**Your objective:**
Would you please copy each line of the data in which the string "small" occurs?

**Provided records:**
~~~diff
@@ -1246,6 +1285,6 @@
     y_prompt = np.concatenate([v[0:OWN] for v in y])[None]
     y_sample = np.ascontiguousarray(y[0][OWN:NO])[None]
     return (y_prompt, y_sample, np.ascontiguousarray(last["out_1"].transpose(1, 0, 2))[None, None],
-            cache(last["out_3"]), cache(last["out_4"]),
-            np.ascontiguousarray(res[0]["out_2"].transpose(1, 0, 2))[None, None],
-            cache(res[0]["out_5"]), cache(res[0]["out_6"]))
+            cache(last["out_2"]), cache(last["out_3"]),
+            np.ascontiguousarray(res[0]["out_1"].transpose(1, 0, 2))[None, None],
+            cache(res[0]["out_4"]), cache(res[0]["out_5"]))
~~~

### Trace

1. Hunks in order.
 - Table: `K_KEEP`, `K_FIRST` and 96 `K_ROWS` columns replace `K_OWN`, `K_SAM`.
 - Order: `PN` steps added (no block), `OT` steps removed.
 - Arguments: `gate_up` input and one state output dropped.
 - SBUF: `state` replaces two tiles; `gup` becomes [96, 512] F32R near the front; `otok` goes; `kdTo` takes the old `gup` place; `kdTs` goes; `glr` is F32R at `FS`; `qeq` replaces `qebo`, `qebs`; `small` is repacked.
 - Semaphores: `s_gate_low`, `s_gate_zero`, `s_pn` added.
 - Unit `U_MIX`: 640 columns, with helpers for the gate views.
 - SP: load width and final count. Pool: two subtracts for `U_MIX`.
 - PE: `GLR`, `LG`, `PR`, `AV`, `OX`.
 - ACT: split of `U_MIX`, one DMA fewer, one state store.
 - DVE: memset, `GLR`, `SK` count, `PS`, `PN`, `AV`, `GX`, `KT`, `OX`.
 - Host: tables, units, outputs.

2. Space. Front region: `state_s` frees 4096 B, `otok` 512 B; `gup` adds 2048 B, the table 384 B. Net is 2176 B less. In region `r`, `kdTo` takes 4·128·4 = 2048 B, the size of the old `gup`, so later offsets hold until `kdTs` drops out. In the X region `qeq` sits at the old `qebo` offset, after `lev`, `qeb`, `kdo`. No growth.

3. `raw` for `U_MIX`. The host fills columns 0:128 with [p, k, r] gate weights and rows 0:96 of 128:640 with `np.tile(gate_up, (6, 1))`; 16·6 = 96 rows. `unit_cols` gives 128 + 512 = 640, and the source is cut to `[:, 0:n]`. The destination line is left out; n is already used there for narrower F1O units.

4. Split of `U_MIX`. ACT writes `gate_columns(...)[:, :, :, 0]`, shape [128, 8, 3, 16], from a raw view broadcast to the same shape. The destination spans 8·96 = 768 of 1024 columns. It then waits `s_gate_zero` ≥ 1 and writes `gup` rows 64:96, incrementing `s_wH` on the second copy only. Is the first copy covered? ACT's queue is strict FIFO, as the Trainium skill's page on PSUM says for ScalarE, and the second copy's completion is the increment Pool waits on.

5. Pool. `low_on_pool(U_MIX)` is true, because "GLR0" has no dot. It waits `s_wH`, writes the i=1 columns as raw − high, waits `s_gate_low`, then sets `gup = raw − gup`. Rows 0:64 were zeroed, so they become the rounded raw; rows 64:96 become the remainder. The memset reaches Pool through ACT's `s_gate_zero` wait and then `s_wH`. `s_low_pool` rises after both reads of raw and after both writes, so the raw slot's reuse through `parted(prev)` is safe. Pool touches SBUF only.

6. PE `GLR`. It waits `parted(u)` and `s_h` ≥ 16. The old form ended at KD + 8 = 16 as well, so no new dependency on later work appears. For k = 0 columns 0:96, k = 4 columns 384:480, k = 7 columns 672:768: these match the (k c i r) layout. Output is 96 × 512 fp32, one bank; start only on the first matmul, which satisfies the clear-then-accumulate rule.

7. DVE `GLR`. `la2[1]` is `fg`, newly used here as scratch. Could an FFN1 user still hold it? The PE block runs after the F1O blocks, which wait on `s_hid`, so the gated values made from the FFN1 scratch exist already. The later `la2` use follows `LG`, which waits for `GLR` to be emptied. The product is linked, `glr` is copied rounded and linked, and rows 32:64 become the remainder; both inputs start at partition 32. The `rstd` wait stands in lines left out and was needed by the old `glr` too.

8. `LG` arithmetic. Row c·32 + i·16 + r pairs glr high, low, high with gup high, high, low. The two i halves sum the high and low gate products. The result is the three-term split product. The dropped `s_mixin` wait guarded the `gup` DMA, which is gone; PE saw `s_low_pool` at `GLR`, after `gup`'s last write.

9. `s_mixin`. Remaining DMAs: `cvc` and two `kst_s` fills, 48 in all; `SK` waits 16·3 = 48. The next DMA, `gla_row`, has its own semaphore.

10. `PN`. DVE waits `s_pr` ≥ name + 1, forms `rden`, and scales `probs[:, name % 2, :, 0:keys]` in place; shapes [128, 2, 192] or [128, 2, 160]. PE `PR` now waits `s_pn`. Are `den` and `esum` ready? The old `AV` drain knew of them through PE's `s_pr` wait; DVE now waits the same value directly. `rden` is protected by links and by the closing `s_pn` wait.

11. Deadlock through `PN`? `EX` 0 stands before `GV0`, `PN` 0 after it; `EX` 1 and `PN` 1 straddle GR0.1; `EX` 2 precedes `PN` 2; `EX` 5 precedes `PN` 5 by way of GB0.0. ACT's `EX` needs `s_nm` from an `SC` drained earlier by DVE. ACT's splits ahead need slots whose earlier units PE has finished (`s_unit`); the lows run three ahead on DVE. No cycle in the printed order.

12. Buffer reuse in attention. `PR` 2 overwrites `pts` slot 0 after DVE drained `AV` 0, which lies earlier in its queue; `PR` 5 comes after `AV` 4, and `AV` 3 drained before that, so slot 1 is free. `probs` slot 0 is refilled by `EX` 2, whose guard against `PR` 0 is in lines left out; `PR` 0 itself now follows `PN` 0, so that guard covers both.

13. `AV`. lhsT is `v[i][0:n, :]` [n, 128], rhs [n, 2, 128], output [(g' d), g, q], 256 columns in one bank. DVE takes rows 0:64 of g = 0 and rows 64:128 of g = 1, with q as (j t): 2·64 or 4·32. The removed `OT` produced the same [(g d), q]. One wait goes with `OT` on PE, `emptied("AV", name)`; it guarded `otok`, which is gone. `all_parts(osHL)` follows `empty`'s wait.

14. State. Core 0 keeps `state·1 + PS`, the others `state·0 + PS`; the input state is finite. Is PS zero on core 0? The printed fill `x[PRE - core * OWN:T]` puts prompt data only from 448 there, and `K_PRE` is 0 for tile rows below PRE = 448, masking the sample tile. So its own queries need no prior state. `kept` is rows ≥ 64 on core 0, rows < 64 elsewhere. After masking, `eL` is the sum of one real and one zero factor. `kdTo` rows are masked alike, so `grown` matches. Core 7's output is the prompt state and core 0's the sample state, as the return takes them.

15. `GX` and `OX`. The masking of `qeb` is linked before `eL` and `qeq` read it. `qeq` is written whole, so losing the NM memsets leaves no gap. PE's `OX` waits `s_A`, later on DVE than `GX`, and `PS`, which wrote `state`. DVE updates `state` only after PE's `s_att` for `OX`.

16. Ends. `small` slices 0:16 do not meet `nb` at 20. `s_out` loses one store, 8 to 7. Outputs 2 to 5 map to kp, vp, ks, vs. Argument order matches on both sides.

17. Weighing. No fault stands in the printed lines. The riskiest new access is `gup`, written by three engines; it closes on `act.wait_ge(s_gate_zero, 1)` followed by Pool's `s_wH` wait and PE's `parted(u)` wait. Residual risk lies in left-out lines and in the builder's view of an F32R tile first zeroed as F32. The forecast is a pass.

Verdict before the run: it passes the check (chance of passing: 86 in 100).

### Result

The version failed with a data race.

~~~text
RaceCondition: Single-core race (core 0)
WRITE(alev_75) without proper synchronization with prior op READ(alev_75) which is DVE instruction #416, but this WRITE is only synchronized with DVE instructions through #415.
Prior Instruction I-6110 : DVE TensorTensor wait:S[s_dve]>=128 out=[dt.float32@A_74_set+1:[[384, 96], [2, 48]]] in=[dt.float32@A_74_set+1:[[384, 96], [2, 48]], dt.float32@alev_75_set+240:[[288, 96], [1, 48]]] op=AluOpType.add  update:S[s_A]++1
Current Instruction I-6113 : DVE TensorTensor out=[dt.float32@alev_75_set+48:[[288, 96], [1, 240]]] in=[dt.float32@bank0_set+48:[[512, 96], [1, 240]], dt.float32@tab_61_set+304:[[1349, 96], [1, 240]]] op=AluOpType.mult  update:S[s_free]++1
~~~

**Expected output:**
 - SBUF: `state` replaces two tiles; `gup` becomes [96, 512] F32R near the front; `otok` goes; `kdTo` takes the old `gup` place; `kdTs` goes; `glr` is F32R at `FS`; `qeq` replaces `qebo`, `qebs`; `small` is repacked.
16. Ends. `small` slices 0:16 do not meet `nb` at 20. `s_out` loses one store, 8 to 7. Outputs 2 to 5 map to kp, vp, ks, vs. Argument order matches on both sides.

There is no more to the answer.